Exercise: Look through the data below for the string "reached", and copy every line where it turns up.

Exercise data:
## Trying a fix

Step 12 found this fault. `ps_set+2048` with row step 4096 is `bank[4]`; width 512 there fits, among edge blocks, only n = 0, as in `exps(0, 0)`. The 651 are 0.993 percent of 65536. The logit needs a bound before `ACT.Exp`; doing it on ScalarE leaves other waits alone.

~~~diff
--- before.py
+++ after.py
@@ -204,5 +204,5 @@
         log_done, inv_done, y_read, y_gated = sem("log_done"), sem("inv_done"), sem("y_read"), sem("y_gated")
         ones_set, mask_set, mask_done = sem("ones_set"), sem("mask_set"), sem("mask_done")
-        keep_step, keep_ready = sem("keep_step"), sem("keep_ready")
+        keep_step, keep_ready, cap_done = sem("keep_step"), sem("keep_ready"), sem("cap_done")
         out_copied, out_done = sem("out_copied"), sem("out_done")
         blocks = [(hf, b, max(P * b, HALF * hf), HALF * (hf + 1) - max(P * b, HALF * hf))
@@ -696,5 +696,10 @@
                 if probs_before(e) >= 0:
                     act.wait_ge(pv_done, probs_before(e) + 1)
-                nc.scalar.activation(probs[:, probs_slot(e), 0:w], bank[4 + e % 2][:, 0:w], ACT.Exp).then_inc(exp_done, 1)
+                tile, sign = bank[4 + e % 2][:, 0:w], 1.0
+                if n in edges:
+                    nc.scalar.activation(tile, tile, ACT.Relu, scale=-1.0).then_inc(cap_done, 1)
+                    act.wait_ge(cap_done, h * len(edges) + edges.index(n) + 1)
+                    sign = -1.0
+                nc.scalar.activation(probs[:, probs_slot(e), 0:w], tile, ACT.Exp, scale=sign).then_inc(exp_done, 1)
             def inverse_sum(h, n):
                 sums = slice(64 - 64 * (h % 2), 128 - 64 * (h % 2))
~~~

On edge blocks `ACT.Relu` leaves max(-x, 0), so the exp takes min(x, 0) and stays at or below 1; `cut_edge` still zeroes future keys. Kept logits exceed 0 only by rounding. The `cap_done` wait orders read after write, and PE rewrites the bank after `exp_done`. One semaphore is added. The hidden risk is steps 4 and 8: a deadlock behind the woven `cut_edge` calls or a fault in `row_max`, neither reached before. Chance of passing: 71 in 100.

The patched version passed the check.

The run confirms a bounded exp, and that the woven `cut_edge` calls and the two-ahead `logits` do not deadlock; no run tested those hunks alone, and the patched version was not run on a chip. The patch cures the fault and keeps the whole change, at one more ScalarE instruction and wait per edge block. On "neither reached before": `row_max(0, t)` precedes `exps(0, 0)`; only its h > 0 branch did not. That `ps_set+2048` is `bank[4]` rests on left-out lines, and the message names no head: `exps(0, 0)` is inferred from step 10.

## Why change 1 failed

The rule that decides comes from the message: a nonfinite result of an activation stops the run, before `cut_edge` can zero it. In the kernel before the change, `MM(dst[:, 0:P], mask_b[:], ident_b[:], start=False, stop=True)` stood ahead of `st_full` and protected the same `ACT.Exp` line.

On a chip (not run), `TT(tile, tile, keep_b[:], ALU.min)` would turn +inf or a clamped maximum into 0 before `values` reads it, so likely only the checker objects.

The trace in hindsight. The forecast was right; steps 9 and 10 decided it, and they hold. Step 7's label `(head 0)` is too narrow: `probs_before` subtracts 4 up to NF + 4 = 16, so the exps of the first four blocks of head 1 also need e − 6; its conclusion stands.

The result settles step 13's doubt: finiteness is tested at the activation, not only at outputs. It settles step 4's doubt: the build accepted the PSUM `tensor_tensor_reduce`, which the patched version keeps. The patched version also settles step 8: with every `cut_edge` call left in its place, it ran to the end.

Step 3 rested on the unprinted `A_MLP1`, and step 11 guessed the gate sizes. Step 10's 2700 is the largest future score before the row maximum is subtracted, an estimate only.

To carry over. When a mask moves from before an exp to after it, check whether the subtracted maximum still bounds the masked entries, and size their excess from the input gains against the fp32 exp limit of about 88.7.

Solution for this problem:
On edge blocks `ACT.Relu` leaves max(-x, 0), so the exp takes min(x, 0) and stays at or below 1; `cut_edge` still zeroes future keys. Kept logits exceed 0 only by rounding. The `cap_done` wait orders read after write, and PE rewrites the bank after `exp_done`. One semaphore is added. The hidden risk is steps 4 and 8: a deadlock behind the woven `cut_edge` calls or a fault in `row_max`, neither reached before. Chance of passing: 71 in 100.
The run confirms a bounded exp, and that the woven `cut_edge` calls and the two-ahead `logits` do not deadlock; no run tested those hunks alone, and the patched version was not run on a chip. The patch cures the fault and keeps the whole change, at one more ScalarE instruction and wait per edge block. On "neither reached before": `row_max(0, t)` precedes `exps(0, 0)`; only its h > 0 branch did not. That `ps_set+2048` is `bank[4]` rests on left-out lines, and the message names no head: `exps(0, 0)` is inferred from step 10.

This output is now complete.